Content starts
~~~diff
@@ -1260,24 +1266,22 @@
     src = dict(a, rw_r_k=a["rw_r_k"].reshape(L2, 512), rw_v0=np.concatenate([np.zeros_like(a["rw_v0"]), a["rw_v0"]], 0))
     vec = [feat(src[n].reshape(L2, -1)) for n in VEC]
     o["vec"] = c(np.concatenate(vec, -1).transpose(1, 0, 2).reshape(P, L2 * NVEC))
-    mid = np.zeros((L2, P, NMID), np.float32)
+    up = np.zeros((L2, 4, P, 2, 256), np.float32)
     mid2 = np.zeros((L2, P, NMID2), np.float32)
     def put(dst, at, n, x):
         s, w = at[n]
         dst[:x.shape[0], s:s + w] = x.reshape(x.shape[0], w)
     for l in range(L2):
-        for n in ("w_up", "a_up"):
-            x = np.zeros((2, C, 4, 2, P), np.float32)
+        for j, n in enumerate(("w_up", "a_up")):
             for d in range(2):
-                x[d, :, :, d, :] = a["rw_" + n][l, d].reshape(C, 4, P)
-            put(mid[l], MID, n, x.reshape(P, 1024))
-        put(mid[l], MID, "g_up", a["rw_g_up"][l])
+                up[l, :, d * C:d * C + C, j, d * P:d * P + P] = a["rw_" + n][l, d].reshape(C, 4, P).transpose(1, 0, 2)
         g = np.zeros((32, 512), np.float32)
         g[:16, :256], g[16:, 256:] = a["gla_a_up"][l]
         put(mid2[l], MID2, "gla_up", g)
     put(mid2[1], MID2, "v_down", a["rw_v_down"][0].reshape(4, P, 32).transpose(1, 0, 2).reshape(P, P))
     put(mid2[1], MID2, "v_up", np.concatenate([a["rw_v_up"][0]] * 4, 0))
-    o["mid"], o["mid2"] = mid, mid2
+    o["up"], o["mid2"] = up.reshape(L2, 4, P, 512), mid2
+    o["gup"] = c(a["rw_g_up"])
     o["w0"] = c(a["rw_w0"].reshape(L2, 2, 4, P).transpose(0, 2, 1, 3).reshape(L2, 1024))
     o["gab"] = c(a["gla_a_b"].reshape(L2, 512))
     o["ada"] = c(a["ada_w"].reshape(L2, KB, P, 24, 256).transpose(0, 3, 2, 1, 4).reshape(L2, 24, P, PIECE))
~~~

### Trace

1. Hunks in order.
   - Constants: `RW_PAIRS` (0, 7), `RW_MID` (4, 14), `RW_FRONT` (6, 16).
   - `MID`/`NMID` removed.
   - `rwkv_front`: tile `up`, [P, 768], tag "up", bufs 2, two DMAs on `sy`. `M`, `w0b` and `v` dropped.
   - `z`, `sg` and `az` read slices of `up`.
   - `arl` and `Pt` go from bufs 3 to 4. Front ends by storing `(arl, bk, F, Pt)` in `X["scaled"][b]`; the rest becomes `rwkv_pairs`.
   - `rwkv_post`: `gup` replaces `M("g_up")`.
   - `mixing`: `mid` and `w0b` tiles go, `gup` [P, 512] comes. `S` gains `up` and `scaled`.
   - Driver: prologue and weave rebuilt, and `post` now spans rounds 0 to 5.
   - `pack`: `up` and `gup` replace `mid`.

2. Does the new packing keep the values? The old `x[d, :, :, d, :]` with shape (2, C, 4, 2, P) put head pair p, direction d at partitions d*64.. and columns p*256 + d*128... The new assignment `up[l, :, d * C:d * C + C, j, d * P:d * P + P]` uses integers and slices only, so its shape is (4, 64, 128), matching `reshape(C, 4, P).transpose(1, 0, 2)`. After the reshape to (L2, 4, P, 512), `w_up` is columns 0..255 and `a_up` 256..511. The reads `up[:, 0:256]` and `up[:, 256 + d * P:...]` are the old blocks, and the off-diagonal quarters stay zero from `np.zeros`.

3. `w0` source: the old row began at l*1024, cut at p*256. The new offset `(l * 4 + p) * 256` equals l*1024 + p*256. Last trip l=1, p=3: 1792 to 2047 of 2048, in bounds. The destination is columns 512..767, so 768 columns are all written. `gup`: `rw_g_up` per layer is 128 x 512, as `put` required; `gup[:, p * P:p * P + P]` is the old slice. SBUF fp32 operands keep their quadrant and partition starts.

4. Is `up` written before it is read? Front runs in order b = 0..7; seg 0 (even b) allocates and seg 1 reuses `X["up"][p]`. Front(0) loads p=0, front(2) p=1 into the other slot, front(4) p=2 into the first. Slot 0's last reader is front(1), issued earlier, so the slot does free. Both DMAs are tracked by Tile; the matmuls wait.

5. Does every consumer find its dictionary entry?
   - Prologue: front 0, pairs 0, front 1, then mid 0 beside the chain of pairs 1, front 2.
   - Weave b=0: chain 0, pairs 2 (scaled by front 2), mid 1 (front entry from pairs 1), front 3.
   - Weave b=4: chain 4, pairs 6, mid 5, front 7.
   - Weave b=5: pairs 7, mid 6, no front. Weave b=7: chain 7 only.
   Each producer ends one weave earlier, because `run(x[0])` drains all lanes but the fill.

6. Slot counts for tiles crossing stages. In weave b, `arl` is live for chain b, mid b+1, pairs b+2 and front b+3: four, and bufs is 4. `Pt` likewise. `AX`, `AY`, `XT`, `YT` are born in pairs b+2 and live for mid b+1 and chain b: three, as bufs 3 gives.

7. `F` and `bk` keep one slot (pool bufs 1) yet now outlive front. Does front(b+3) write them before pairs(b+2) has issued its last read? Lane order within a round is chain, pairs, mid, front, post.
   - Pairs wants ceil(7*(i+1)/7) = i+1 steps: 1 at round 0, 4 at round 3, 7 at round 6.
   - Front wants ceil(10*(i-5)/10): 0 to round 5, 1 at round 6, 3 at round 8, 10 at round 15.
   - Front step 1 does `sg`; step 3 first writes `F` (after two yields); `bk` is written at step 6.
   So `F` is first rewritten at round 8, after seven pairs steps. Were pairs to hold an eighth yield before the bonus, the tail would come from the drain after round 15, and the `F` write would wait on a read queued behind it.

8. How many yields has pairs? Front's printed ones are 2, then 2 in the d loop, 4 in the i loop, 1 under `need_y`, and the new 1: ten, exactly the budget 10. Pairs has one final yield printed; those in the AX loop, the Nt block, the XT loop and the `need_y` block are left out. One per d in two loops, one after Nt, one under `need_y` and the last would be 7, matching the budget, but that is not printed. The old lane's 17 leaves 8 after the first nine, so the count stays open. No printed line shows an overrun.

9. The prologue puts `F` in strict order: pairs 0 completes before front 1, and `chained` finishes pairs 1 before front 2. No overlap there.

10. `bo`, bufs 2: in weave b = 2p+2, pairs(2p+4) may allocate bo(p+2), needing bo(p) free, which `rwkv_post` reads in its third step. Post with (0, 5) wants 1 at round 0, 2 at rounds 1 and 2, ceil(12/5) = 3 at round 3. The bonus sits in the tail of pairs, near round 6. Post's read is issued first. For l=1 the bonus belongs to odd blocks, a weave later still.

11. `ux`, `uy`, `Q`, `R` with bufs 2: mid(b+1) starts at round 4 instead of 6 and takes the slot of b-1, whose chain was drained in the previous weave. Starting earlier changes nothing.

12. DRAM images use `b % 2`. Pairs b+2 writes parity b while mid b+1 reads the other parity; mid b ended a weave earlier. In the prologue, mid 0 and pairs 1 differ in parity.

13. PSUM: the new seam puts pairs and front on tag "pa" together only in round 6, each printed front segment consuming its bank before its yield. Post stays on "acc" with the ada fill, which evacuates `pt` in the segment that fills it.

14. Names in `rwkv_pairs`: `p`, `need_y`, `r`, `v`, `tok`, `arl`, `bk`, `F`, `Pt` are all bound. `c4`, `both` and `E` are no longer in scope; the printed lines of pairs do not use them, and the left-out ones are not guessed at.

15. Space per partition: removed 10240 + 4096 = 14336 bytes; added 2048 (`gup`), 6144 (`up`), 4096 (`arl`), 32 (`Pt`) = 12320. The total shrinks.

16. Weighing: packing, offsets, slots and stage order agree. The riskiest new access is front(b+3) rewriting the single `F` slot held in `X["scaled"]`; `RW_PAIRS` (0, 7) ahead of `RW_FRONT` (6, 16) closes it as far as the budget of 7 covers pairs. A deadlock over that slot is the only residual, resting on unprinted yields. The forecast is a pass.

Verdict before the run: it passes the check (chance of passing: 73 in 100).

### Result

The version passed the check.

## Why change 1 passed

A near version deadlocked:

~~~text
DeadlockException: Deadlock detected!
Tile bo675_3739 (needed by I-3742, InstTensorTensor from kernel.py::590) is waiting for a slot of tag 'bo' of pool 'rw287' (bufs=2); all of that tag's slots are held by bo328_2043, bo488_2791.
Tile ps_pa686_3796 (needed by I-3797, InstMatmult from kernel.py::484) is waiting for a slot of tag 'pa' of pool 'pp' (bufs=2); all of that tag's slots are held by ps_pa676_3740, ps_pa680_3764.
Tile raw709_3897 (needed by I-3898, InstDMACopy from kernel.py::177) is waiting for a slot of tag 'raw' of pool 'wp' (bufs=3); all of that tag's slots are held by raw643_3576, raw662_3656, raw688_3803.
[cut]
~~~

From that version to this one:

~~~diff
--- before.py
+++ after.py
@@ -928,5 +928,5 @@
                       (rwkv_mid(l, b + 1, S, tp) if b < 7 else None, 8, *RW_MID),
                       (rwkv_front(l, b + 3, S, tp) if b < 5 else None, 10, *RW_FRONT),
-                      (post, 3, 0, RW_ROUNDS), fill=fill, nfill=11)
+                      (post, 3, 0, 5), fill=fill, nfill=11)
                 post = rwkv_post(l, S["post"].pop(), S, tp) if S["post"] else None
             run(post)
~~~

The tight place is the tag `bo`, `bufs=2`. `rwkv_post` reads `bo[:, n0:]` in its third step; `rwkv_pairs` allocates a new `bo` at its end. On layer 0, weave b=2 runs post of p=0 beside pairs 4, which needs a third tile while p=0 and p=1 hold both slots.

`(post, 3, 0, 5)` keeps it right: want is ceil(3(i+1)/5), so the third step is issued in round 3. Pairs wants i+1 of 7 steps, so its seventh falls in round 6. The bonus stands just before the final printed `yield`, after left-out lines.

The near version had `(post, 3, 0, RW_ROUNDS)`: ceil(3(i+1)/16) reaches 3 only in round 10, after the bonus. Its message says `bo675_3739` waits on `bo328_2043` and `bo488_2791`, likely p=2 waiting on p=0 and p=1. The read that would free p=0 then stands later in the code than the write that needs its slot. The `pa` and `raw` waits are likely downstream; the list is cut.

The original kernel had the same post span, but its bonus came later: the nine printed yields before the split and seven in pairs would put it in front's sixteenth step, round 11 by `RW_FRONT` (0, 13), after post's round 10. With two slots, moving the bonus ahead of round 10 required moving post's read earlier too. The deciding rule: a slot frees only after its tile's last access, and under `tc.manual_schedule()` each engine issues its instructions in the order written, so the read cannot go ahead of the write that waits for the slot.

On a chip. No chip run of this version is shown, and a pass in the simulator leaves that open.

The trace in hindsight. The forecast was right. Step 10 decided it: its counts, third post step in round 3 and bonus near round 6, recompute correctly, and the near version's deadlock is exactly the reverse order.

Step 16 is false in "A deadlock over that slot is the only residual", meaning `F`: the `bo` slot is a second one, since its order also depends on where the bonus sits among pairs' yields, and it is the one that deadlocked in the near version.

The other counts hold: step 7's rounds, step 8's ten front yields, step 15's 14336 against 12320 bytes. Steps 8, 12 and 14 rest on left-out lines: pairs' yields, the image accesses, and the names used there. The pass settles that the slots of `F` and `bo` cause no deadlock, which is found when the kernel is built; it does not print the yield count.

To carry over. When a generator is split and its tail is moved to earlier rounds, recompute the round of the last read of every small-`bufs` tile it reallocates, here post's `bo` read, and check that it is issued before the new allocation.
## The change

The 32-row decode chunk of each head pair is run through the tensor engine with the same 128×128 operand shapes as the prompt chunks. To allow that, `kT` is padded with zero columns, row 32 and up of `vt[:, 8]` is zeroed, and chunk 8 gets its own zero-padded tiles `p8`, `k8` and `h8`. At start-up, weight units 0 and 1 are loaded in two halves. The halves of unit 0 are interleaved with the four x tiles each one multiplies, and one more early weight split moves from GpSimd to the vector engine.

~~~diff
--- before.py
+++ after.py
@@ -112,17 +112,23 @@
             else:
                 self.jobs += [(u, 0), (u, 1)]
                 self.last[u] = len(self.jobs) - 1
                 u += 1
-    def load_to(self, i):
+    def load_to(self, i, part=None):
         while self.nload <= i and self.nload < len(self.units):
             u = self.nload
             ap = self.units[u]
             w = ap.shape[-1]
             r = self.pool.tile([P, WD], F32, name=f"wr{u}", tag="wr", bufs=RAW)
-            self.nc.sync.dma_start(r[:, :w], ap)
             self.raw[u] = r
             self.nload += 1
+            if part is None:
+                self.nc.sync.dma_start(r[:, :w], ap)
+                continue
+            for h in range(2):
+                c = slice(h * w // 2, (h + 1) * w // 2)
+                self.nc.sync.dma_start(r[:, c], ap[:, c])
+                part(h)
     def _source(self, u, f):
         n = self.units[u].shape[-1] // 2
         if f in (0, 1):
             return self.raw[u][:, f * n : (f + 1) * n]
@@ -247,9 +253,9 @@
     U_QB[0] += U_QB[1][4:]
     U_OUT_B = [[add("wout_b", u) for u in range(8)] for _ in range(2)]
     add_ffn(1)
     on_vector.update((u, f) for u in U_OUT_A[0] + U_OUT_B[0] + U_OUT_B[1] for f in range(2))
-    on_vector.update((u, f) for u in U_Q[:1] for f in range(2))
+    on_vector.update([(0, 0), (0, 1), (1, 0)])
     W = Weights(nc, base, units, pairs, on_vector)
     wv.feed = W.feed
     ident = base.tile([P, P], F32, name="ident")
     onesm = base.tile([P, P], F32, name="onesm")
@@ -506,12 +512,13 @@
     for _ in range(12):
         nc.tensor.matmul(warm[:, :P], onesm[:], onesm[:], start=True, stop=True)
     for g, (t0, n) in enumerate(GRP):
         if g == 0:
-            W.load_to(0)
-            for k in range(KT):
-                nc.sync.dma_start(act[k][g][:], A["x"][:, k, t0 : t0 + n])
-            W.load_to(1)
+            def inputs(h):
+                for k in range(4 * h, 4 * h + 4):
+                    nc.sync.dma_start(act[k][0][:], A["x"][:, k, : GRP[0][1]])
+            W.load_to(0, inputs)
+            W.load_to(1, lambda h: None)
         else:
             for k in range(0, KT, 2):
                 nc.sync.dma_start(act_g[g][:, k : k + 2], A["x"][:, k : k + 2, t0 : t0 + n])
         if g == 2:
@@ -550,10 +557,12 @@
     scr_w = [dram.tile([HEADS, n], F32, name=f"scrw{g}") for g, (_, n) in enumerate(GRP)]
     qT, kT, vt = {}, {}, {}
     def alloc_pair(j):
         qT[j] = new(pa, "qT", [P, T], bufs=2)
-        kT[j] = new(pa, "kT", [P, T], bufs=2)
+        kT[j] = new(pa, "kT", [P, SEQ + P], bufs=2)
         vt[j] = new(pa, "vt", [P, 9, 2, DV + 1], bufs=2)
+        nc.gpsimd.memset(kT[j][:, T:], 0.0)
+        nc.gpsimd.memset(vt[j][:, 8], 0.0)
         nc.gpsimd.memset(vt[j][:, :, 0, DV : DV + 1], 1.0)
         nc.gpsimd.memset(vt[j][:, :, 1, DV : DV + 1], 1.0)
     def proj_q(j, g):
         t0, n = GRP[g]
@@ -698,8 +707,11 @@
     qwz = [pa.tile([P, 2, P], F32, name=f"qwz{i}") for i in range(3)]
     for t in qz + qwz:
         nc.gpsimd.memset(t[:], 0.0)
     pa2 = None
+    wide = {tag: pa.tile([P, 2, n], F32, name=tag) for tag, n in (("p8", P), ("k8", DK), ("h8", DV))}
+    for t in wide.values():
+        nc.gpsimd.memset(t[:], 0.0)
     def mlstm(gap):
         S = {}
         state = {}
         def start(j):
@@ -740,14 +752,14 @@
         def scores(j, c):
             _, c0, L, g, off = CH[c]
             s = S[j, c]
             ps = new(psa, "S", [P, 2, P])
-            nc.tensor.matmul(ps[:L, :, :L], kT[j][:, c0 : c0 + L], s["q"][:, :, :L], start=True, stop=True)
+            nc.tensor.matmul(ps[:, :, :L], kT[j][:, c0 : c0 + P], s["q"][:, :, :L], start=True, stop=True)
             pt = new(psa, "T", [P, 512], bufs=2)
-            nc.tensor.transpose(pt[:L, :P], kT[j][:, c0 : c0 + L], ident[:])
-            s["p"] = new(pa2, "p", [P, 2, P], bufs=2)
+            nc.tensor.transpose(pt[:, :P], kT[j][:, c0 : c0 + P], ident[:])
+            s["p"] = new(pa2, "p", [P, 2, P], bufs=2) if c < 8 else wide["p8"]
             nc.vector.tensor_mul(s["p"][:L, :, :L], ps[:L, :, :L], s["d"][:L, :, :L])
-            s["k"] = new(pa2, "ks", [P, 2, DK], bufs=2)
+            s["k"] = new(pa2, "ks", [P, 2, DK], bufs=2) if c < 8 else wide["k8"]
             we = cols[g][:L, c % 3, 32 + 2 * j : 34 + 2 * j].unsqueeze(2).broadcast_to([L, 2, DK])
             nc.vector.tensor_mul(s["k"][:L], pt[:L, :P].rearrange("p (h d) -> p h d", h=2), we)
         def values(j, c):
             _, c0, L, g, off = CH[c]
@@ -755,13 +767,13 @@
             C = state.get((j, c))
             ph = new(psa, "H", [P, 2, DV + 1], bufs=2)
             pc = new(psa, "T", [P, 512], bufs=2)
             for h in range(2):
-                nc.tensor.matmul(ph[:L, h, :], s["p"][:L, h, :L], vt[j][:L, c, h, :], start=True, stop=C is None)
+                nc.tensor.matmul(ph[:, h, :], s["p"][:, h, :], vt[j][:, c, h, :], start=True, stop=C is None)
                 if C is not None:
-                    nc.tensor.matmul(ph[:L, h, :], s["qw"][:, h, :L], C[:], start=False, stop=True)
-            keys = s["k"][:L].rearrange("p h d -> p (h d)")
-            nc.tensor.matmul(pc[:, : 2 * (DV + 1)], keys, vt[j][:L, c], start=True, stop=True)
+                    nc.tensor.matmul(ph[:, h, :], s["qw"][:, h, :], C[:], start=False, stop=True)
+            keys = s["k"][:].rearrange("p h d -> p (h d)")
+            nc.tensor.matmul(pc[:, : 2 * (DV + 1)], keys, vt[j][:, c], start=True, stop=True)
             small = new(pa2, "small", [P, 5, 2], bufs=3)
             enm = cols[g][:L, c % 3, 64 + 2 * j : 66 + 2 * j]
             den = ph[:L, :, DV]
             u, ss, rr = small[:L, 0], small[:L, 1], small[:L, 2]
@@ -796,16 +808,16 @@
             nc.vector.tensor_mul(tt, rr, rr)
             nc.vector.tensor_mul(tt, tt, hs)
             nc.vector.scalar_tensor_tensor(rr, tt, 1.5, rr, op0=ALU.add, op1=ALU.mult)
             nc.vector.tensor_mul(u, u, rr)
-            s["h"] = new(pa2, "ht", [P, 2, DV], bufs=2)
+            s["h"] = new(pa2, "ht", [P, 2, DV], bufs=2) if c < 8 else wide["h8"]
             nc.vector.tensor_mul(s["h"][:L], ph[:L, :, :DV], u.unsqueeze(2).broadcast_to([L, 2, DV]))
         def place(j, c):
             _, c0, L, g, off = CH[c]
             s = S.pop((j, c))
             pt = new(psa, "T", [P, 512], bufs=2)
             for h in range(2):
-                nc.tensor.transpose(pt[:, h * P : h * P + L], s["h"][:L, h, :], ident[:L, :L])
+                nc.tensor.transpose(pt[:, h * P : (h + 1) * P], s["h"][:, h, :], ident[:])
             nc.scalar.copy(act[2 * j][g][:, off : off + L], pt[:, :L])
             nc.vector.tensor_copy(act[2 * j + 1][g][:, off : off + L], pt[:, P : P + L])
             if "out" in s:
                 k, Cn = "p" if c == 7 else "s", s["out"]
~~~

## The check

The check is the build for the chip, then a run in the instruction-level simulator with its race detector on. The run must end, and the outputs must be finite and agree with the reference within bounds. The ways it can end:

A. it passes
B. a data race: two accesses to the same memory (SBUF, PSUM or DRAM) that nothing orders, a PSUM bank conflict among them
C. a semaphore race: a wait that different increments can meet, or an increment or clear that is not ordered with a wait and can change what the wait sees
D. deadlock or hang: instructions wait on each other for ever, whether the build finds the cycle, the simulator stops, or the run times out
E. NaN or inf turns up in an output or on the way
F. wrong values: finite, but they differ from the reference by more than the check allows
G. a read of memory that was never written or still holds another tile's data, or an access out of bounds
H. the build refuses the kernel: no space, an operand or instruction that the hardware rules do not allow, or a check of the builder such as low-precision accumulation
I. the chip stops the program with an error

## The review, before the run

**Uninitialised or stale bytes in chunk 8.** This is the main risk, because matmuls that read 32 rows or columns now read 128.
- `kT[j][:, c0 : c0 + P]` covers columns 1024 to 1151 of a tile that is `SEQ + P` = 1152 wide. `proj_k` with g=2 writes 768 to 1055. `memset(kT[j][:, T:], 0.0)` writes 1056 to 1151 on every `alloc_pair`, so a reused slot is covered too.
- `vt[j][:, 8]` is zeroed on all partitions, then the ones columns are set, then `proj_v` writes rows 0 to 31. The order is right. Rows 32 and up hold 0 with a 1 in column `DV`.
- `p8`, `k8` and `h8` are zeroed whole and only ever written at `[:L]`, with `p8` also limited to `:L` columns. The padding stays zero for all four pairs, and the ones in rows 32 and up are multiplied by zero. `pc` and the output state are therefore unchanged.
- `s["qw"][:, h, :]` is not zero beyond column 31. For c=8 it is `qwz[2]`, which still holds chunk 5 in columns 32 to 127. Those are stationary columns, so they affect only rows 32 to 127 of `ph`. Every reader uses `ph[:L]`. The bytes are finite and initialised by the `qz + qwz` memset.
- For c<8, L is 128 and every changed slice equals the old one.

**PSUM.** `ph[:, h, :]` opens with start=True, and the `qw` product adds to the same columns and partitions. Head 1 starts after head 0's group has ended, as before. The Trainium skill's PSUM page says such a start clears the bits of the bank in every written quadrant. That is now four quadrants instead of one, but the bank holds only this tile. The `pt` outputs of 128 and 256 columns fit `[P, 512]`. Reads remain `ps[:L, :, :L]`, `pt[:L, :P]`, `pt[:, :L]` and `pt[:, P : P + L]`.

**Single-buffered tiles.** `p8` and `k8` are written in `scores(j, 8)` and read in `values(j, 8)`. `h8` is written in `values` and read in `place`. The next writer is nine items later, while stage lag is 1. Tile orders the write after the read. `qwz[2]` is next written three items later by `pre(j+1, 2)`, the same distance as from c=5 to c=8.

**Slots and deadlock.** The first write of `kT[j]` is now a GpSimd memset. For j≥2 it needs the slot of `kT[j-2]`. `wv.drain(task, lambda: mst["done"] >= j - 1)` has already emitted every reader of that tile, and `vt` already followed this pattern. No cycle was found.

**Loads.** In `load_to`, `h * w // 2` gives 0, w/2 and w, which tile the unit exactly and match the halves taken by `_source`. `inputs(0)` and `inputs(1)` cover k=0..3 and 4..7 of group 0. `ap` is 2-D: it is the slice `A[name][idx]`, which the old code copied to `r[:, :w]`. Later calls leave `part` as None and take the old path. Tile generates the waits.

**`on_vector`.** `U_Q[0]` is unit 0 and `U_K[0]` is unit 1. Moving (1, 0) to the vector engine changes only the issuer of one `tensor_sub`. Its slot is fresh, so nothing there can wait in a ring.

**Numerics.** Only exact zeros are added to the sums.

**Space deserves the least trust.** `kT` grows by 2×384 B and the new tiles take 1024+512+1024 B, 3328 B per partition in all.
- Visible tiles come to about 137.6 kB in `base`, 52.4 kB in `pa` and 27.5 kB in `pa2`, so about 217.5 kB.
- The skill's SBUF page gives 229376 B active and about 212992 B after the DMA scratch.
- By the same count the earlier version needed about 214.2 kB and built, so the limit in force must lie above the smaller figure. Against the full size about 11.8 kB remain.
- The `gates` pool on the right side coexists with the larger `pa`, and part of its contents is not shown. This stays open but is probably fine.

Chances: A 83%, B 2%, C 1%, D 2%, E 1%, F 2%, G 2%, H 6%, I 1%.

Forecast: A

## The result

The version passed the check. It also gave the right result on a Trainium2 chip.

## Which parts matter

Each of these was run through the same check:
Content ends
• _What is required_: Sift through the entries and copy every line with "removed".

• _Result of this task_:
   - `MID`/`NMID` removed.
15. Space per partition: removed 10240 + 4096 = 14336 bytes; added 2048 (`gup`), 6144 (`up`), 4096 (`arl`), 32 (`Pt`) = 12320. The total shrinks.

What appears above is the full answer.